Repeat the lines beginning at the one with "Pool allocated at kernel.py:107" and running to the end of the material, keeping the first and last of them, exactly as they appear.

========

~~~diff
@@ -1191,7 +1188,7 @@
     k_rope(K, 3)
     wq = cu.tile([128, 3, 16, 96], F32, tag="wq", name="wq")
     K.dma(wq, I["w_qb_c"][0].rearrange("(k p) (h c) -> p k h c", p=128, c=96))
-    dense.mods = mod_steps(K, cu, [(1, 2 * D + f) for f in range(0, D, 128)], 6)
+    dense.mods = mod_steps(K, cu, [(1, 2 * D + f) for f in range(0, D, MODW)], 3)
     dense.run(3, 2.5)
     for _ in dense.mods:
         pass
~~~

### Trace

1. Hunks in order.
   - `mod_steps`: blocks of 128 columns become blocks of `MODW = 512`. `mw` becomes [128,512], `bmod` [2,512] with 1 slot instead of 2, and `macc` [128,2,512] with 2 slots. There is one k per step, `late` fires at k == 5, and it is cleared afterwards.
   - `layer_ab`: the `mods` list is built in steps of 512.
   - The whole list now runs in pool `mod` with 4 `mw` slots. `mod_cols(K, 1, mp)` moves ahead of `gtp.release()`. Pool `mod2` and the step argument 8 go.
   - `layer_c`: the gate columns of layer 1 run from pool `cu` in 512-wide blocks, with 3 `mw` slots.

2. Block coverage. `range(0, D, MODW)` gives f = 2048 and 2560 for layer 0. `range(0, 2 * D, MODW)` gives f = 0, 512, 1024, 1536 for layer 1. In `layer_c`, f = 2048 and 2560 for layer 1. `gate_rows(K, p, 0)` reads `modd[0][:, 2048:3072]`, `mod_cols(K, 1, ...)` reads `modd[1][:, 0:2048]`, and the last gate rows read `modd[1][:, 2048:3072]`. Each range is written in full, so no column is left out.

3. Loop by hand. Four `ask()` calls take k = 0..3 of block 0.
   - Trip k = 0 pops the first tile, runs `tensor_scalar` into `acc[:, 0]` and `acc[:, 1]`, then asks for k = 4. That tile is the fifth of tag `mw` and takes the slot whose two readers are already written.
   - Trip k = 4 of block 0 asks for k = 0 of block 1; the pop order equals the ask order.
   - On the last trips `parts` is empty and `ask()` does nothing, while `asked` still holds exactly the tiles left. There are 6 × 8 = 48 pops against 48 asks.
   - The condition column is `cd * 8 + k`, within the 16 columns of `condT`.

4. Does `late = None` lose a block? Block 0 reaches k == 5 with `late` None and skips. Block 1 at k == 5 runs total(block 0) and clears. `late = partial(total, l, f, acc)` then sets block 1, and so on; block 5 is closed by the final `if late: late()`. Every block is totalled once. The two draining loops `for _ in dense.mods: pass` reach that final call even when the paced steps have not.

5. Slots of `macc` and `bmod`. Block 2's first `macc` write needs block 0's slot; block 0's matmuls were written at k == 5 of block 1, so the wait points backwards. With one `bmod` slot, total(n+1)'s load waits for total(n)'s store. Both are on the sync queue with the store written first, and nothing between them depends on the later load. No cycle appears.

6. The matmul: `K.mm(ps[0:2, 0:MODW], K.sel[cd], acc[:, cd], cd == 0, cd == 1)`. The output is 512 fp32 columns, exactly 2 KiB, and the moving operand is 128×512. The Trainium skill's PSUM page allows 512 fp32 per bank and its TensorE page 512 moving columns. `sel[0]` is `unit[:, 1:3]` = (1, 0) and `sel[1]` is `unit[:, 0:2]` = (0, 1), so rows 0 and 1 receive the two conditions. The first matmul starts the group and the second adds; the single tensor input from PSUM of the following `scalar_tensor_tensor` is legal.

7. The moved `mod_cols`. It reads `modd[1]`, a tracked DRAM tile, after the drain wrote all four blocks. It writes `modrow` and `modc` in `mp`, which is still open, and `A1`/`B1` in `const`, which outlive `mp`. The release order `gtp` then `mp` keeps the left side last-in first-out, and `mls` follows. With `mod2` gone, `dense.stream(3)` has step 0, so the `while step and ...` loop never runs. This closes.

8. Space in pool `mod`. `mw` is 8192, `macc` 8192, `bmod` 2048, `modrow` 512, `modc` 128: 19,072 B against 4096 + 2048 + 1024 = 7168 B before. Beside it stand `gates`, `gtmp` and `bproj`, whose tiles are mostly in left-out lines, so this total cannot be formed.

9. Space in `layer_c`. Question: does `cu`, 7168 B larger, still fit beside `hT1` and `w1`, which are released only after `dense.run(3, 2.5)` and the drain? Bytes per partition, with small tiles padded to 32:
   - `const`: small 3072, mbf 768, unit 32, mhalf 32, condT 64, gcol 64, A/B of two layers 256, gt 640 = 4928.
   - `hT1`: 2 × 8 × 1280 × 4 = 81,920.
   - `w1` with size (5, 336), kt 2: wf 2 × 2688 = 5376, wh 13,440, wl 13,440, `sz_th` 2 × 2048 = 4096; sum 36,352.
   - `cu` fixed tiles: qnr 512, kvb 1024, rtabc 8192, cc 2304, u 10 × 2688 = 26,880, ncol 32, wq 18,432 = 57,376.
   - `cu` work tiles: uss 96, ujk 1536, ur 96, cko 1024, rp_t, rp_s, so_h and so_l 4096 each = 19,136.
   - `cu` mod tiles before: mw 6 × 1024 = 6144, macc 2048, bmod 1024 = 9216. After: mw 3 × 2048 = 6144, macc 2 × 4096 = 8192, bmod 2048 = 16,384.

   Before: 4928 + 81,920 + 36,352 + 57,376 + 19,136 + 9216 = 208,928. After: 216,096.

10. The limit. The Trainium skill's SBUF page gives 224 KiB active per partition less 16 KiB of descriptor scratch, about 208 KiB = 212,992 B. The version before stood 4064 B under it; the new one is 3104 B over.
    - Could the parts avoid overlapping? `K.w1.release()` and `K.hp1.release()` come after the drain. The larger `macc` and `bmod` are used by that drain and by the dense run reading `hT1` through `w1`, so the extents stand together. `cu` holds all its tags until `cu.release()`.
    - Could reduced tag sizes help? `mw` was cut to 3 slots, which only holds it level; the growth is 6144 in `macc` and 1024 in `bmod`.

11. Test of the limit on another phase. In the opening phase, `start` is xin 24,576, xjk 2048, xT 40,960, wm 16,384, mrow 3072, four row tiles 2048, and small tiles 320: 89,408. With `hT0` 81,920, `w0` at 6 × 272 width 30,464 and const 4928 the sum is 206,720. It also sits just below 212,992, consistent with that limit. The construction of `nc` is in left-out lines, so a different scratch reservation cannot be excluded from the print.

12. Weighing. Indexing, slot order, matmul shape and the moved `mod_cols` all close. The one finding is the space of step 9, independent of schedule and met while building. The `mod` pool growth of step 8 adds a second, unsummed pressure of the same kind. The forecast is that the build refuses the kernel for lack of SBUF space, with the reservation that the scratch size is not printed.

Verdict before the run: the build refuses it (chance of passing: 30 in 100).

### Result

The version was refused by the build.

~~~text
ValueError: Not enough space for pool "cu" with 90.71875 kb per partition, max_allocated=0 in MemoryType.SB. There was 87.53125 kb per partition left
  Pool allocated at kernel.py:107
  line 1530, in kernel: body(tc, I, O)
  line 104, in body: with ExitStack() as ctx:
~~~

========

# Result for this exercise
  Pool allocated at kernel.py:107
  line 1530, in kernel: body(tc, I, O)
  line 104, in body: with ExitStack() as ctx:
~~~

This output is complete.